[Exercise input — start]

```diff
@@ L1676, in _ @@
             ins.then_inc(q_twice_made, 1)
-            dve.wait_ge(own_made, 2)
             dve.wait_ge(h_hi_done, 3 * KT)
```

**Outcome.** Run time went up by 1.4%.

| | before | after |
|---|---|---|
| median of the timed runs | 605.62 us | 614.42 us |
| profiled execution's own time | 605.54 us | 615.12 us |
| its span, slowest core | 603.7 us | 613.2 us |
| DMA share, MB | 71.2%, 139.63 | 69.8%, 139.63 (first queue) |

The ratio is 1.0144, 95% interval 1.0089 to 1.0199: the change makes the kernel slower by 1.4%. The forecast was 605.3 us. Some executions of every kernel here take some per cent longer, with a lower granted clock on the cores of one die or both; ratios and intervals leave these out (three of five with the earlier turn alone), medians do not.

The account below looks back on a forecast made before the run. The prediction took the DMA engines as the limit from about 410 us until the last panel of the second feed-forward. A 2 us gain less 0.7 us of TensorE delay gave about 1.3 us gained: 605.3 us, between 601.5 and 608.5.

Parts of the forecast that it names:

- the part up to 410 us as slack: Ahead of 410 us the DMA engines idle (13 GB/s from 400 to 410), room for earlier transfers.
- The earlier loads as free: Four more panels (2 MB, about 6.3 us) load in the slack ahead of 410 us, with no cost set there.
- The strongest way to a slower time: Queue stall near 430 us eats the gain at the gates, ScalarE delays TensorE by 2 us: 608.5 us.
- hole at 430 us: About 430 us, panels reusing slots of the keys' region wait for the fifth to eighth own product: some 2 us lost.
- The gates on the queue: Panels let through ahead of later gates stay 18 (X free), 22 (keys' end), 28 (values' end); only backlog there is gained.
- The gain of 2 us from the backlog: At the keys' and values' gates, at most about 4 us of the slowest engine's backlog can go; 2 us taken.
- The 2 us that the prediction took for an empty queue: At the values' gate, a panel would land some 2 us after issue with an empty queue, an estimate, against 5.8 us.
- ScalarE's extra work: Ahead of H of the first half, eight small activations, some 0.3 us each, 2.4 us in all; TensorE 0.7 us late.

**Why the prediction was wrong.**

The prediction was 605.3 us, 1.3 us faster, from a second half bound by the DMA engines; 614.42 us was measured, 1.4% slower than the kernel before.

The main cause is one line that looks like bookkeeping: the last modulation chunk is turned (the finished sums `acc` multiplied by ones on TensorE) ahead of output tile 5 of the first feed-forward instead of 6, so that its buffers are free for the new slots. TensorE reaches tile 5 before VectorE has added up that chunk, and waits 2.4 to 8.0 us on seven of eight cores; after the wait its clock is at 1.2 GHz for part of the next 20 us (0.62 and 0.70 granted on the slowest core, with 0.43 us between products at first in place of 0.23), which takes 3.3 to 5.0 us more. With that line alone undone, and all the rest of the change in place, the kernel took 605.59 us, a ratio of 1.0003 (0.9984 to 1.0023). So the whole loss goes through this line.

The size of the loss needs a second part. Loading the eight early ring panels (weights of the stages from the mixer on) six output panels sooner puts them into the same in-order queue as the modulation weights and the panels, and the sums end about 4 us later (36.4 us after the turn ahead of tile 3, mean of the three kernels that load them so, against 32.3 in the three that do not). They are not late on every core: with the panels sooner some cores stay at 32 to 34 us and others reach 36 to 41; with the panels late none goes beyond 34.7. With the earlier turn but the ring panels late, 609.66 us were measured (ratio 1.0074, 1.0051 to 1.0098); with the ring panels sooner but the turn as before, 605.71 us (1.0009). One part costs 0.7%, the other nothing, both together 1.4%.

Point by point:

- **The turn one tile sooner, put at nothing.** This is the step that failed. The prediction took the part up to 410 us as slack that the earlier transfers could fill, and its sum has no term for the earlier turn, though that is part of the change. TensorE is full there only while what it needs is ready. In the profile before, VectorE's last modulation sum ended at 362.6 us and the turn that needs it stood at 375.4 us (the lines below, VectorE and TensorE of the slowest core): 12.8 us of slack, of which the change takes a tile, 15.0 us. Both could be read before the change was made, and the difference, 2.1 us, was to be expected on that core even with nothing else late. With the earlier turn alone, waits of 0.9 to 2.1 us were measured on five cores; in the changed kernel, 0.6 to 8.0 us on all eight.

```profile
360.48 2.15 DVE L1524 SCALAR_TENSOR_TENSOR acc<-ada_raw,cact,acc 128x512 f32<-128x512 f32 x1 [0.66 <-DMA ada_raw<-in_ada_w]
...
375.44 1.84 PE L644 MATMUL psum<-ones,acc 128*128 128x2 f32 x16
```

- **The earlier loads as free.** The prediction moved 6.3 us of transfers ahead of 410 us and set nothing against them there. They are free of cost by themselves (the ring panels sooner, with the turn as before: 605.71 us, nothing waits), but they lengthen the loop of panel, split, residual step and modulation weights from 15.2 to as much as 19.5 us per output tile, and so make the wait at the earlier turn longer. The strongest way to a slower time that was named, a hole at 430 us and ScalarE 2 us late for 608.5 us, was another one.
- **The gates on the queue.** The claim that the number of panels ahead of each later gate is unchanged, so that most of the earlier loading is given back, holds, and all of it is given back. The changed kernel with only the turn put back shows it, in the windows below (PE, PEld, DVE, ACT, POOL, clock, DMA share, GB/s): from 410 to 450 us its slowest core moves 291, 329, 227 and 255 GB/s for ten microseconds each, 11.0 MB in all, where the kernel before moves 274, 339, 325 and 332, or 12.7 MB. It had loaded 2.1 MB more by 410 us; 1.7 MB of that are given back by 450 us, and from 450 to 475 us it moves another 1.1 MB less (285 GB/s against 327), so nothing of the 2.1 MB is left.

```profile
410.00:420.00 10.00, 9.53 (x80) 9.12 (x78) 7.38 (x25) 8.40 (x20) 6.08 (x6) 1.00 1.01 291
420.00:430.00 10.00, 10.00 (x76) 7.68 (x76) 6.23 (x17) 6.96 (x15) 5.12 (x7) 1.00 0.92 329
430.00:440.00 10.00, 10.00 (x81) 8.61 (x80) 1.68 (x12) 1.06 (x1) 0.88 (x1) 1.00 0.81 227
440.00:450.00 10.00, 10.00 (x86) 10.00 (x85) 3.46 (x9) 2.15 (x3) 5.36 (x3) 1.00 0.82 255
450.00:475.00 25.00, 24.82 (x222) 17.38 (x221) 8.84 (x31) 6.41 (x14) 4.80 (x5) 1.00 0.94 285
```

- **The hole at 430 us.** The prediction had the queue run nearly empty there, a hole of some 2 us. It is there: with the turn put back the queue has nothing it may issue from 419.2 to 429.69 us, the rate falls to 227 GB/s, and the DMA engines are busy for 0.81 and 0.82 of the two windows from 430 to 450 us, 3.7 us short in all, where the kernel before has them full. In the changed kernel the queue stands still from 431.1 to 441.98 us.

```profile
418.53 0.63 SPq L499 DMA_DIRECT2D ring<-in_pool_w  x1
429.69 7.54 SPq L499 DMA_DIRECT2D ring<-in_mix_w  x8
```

[Exercise input — finish]

- [Assignment]: In this exercise, you retype all of the data exactly as it appears above.

- [Exercise response]:
```diff
@@ L1676, in _ @@
             ins.then_inc(q_twice_made, 1)
-            dve.wait_ge(own_made, 2)
             dve.wait_ge(h_hi_done, 3 * KT)
```

**Outcome.** Run time went up by 1.4%.

| | before | after |
|---|---|---|
| median of the timed runs | 605.62 us | 614.42 us |
| profiled execution's own time | 605.54 us | 615.12 us |
| its span, slowest core | 603.7 us | 613.2 us |
| DMA share, MB | 71.2%, 139.63 | 69.8%, 139.63 (first queue) |

The ratio is 1.0144, 95% interval 1.0089 to 1.0199: the change makes the kernel slower by 1.4%. The forecast was 605.3 us. Some executions of every kernel here take some per cent longer, with a lower granted clock on the cores of one die or both; ratios and intervals leave these out (three of five with the earlier turn alone), medians do not.

The account below looks back on a forecast made before the run. The prediction took the DMA engines as the limit from about 410 us until the last panel of the second feed-forward. A 2 us gain less 0.7 us of TensorE delay gave about 1.3 us gained: 605.3 us, between 601.5 and 608.5.

Parts of the forecast that it names:

- the part up to 410 us as slack: Ahead of 410 us the DMA engines idle (13 GB/s from 400 to 410), room for earlier transfers.
- The earlier loads as free: Four more panels (2 MB, about 6.3 us) load in the slack ahead of 410 us, with no cost set there.
- The strongest way to a slower time: Queue stall near 430 us eats the gain at the gates, ScalarE delays TensorE by 2 us: 608.5 us.
- hole at 430 us: About 430 us, panels reusing slots of the keys' region wait for the fifth to eighth own product: some 2 us lost.
- The gates on the queue: Panels let through ahead of later gates stay 18 (X free), 22 (keys' end), 28 (values' end); only backlog there is gained.
- The gain of 2 us from the backlog: At the keys' and values' gates, at most about 4 us of the slowest engine's backlog can go; 2 us taken.
- The 2 us that the prediction took for an empty queue: At the values' gate, a panel would land some 2 us after issue with an empty queue, an estimate, against 5.8 us.
- ScalarE's extra work: Ahead of H of the first half, eight small activations, some 0.3 us each, 2.4 us in all; TensorE 0.7 us late.

**Why the prediction was wrong.**

The prediction was 605.3 us, 1.3 us faster, from a second half bound by the DMA engines; 614.42 us was measured, 1.4% slower than the kernel before.

The main cause is one line that looks like bookkeeping: the last modulation chunk is turned (the finished sums `acc` multiplied by ones on TensorE) ahead of output tile 5 of the first feed-forward instead of 6, so that its buffers are free for the new slots. TensorE reaches tile 5 before VectorE has added up that chunk, and waits 2.4 to 8.0 us on seven of eight cores; after the wait its clock is at 1.2 GHz for part of the next 20 us (0.62 and 0.70 granted on the slowest core, with 0.43 us between products at first in place of 0.23), which takes 3.3 to 5.0 us more. With that line alone undone, and all the rest of the change in place, the kernel took 605.59 us, a ratio of 1.0003 (0.9984 to 1.0023). So the whole loss goes through this line.

The size of the loss needs a second part. Loading the eight early ring panels (weights of the stages from the mixer on) six output panels sooner puts them into the same in-order queue as the modulation weights and the panels, and the sums end about 4 us later (36.4 us after the turn ahead of tile 3, mean of the three kernels that load them so, against 32.3 in the three that do not). They are not late on every core: with the panels sooner some cores stay at 32 to 34 us and others reach 36 to 41; with the panels late none goes beyond 34.7. With the earlier turn but the ring panels late, 609.66 us were measured (ratio 1.0074, 1.0051 to 1.0098); with the ring panels sooner but the turn as before, 605.71 us (1.0009). One part costs 0.7%, the other nothing, both together 1.4%.

Point by point:

- **The turn one tile sooner, put at nothing.** This is the step that failed. The prediction took the part up to 410 us as slack that the earlier transfers could fill, and its sum has no term for the earlier turn, though that is part of the change. TensorE is full there only while what it needs is ready. In the profile before, VectorE's last modulation sum ended at 362.6 us and the turn that needs it stood at 375.4 us (the lines below, VectorE and TensorE of the slowest core): 12.8 us of slack, of which the change takes a tile, 15.0 us. Both could be read before the change was made, and the difference, 2.1 us, was to be expected on that core even with nothing else late. With the earlier turn alone, waits of 0.9 to 2.1 us were measured on five cores; in the changed kernel, 0.6 to 8.0 us on all eight.

```profile
360.48 2.15 DVE L1524 SCALAR_TENSOR_TENSOR acc<-ada_raw,cact,acc 128x512 f32<-128x512 f32 x1 [0.66 <-DMA ada_raw<-in_ada_w]
...
375.44 1.84 PE L644 MATMUL psum<-ones,acc 128*128 128x2 f32 x16
```

- **The earlier loads as free.** The prediction moved 6.3 us of transfers ahead of 410 us and set nothing against them there. They are free of cost by themselves (the ring panels sooner, with the turn as before: 605.71 us, nothing waits), but they lengthen the loop of panel, split, residual step and modulation weights from 15.2 to as much as 19.5 us per output tile, and so make the wait at the earlier turn longer. The strongest way to a slower time that was named, a hole at 430 us and ScalarE 2 us late for 608.5 us, was another one.
- **The gates on the queue.** The claim that the number of panels ahead of each later gate is unchanged, so that most of the earlier loading is given back, holds, and all of it is given back. The changed kernel with only the turn put back shows it, in the windows below (PE, PEld, DVE, ACT, POOL, clock, DMA share, GB/s): from 410 to 450 us its slowest core moves 291, 329, 227 and 255 GB/s for ten microseconds each, 11.0 MB in all, where the kernel before moves 274, 339, 325 and 332, or 12.7 MB. It had loaded 2.1 MB more by 410 us; 1.7 MB of that are given back by 450 us, and from 450 to 475 us it moves another 1.1 MB less (285 GB/s against 327), so nothing of the 2.1 MB is left.

```profile
410.00:420.00 10.00, 9.53 (x80) 9.12 (x78) 7.38 (x25) 8.40 (x20) 6.08 (x6) 1.00 1.01 291
420.00:430.00 10.00, 10.00 (x76) 7.68 (x76) 6.23 (x17) 6.96 (x15) 5.12 (x7) 1.00 0.92 329
430.00:440.00 10.00, 10.00 (x81) 8.61 (x80) 1.68 (x12) 1.06 (x1) 0.88 (x1) 1.00 0.81 227
440.00:450.00 10.00, 10.00 (x86) 10.00 (x85) 3.46 (x9) 2.15 (x3) 5.36 (x3) 1.00 0.82 255
450.00:475.00 25.00, 24.82 (x222) 17.38 (x221) 8.84 (x31) 6.41 (x14) 4.80 (x5) 1.00 0.94 285
```

- **The hole at 430 us.** The prediction had the queue run nearly empty there, a hole of some 2 us. It is there: with the turn put back the queue has nothing it may issue from 419.2 to 429.69 us, the rate falls to 227 GB/s, and the DMA engines are busy for 0.81 and 0.82 of the two windows from 430 to 450 us, 3.7 us short in all, where the kernel before has them full. In the changed kernel the queue stands still from 431.1 to 441.98 us.

```profile
418.53 0.63 SPq L499 DMA_DIRECT2D ring<-in_pool_w  x1
429.69 7.54 SPq L499 DMA_DIRECT2D ring<-in_mix_w  x8
```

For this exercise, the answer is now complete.